Content starts
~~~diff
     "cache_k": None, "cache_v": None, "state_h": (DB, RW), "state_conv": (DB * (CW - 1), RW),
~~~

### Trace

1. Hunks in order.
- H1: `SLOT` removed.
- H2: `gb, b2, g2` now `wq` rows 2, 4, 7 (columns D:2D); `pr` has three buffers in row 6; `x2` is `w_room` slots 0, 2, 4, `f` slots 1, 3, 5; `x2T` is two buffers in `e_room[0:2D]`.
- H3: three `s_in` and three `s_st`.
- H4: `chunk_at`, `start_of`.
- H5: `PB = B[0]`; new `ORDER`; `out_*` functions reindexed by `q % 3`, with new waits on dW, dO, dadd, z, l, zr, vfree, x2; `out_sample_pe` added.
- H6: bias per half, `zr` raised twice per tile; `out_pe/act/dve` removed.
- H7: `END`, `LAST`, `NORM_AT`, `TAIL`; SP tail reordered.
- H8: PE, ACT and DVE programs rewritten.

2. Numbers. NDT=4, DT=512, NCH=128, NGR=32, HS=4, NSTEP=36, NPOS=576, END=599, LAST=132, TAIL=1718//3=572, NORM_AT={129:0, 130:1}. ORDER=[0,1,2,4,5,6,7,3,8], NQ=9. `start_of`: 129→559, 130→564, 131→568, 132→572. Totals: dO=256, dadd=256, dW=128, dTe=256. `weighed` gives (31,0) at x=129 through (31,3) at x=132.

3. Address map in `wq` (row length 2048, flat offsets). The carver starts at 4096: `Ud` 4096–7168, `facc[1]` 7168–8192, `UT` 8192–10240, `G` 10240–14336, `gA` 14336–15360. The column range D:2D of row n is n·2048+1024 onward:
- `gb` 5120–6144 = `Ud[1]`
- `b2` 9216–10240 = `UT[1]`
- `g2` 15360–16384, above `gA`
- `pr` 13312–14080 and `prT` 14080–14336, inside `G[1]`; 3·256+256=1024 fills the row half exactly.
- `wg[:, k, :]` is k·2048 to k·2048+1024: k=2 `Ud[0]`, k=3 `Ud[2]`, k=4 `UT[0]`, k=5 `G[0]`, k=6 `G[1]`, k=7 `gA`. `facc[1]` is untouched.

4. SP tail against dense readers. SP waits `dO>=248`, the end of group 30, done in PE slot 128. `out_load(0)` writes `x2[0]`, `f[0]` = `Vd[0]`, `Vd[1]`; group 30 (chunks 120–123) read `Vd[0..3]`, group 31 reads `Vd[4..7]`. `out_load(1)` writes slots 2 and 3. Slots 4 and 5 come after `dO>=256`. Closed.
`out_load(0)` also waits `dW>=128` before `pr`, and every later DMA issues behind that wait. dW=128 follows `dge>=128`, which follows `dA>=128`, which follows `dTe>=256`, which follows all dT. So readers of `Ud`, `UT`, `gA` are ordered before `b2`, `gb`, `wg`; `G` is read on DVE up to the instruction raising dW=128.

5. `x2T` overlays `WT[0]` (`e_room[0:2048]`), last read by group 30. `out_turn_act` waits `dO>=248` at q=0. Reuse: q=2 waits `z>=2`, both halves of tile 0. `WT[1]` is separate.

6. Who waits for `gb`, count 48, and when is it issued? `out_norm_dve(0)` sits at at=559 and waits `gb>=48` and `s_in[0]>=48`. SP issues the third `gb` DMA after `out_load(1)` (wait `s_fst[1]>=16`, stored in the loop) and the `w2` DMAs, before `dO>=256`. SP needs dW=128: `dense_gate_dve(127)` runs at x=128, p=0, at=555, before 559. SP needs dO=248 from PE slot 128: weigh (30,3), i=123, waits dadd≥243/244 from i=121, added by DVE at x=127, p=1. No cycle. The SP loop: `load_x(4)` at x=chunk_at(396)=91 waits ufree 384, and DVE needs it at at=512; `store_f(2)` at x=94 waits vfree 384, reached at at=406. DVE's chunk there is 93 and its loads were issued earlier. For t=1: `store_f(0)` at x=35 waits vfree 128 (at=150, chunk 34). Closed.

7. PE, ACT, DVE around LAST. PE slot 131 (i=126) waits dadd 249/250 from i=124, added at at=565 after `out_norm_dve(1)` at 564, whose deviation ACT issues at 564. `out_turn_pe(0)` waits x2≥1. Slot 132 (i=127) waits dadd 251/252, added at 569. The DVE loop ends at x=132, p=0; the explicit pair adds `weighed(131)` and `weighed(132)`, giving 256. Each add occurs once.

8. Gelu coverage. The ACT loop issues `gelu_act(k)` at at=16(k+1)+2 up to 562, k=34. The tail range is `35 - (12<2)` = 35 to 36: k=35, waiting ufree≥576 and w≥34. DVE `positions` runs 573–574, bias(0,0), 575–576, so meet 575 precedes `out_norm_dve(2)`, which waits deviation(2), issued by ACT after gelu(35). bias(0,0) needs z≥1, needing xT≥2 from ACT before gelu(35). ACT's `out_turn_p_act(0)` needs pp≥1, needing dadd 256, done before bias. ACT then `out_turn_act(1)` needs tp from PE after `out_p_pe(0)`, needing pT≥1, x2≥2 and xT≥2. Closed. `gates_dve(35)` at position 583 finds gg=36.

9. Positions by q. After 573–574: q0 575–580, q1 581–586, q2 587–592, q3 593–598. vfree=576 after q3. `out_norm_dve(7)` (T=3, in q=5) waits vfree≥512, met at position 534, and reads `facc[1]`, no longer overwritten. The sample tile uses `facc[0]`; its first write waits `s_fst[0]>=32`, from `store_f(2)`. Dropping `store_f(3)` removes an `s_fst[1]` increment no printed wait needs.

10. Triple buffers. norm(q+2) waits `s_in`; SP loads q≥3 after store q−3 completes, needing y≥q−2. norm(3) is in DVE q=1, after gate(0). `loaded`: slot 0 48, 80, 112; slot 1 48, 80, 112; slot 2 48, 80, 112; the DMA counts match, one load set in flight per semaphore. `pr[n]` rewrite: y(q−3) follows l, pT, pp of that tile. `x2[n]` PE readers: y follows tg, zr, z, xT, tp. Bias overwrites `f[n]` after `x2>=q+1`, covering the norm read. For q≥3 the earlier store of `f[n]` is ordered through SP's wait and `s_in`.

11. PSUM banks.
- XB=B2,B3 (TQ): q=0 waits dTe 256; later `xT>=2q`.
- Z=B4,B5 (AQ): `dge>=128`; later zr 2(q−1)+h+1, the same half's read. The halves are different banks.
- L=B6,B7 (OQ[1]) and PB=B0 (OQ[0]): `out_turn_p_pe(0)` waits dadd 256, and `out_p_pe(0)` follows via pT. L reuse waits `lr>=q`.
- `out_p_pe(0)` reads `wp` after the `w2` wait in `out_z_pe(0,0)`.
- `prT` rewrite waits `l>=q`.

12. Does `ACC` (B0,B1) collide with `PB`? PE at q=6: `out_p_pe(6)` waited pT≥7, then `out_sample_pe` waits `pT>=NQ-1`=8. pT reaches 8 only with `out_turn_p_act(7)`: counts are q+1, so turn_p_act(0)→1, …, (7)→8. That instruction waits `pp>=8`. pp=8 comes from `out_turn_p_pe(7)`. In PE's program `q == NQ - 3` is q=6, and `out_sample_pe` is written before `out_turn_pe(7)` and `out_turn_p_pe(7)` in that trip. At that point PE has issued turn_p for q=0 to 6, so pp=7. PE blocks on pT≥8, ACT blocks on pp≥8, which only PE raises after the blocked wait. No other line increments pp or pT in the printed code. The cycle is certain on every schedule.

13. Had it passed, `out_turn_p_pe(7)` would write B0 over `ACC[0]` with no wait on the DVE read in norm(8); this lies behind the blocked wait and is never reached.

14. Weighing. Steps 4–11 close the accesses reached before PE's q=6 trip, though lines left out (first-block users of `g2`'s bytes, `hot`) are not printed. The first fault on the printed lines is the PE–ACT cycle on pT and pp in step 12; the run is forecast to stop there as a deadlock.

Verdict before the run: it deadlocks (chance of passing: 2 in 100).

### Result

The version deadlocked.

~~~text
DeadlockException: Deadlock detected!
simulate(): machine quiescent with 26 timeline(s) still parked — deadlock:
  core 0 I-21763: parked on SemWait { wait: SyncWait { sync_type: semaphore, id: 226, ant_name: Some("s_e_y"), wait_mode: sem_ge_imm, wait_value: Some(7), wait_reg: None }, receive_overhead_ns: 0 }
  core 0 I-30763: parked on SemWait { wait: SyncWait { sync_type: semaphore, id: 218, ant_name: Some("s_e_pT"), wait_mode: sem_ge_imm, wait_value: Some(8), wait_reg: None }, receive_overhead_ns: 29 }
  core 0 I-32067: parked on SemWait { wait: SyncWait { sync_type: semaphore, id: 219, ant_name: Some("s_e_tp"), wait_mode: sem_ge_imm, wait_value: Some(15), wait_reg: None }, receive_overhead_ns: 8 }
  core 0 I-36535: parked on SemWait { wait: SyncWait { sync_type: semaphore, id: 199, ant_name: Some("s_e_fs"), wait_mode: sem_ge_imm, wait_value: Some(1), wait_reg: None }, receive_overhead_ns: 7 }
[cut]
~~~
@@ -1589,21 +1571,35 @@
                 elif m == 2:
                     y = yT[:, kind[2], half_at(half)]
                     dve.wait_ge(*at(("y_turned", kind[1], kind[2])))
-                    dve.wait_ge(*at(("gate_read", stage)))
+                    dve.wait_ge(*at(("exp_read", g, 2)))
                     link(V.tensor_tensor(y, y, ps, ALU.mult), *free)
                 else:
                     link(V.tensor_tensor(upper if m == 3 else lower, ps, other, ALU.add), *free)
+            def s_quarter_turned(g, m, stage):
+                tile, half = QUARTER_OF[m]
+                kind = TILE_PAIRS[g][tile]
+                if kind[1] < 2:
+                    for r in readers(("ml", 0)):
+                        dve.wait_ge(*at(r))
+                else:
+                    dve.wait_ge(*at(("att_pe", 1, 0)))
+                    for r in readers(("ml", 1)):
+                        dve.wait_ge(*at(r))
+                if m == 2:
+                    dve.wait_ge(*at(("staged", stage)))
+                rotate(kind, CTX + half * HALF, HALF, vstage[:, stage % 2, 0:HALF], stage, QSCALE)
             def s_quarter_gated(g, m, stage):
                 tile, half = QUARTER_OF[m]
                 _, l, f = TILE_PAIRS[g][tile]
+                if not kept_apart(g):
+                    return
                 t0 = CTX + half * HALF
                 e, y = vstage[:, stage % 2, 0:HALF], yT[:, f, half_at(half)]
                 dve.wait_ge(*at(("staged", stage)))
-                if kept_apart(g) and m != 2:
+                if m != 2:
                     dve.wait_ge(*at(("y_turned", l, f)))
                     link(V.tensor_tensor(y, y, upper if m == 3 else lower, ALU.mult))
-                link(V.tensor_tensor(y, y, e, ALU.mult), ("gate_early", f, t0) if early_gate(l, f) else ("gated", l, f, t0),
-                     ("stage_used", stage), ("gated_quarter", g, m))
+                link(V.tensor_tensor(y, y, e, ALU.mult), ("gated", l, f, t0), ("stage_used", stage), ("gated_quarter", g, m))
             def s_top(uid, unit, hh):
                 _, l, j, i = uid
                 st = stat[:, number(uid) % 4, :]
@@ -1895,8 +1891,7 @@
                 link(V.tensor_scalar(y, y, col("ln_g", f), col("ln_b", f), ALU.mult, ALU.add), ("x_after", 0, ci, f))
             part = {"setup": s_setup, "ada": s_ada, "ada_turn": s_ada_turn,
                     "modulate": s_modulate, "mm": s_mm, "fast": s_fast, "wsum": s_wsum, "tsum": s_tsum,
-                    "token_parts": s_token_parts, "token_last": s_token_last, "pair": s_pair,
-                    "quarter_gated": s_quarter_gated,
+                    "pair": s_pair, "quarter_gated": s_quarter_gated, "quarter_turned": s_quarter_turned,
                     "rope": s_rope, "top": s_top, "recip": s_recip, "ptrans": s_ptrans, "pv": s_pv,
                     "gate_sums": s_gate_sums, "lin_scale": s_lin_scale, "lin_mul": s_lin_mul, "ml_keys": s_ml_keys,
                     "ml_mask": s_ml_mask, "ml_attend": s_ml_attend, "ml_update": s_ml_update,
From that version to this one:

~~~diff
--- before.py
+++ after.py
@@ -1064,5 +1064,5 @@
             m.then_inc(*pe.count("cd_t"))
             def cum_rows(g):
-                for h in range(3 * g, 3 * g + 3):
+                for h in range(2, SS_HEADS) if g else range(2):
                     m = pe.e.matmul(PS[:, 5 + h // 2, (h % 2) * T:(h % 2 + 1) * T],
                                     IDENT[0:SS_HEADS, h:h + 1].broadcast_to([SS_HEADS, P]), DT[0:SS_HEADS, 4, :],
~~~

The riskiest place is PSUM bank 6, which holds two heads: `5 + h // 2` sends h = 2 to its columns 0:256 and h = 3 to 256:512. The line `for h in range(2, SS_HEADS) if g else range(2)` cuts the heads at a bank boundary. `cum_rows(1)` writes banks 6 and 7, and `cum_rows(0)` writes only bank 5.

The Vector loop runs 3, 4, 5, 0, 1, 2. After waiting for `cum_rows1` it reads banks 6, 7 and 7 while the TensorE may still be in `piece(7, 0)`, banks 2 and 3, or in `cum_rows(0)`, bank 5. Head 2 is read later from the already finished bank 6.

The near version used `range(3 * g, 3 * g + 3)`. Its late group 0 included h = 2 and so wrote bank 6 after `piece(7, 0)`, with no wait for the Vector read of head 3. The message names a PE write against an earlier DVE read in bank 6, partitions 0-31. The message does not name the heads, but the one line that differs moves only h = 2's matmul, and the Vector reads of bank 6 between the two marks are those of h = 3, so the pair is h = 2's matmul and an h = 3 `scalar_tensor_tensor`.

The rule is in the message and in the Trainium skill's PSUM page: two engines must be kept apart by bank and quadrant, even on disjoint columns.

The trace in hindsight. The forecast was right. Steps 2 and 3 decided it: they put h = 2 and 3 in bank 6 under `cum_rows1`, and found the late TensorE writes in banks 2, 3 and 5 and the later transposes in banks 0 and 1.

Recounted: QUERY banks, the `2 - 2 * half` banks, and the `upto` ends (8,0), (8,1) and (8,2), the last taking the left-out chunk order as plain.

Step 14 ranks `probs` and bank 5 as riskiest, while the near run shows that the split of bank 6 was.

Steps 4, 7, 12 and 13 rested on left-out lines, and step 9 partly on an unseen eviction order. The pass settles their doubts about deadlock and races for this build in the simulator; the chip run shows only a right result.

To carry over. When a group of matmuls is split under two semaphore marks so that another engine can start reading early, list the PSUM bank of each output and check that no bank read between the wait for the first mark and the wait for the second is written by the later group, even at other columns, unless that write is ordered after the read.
Content ends
#### Problem to work on
A single number is the answer: the number of lines in the entries that contain "removed".

#### Exercise result
2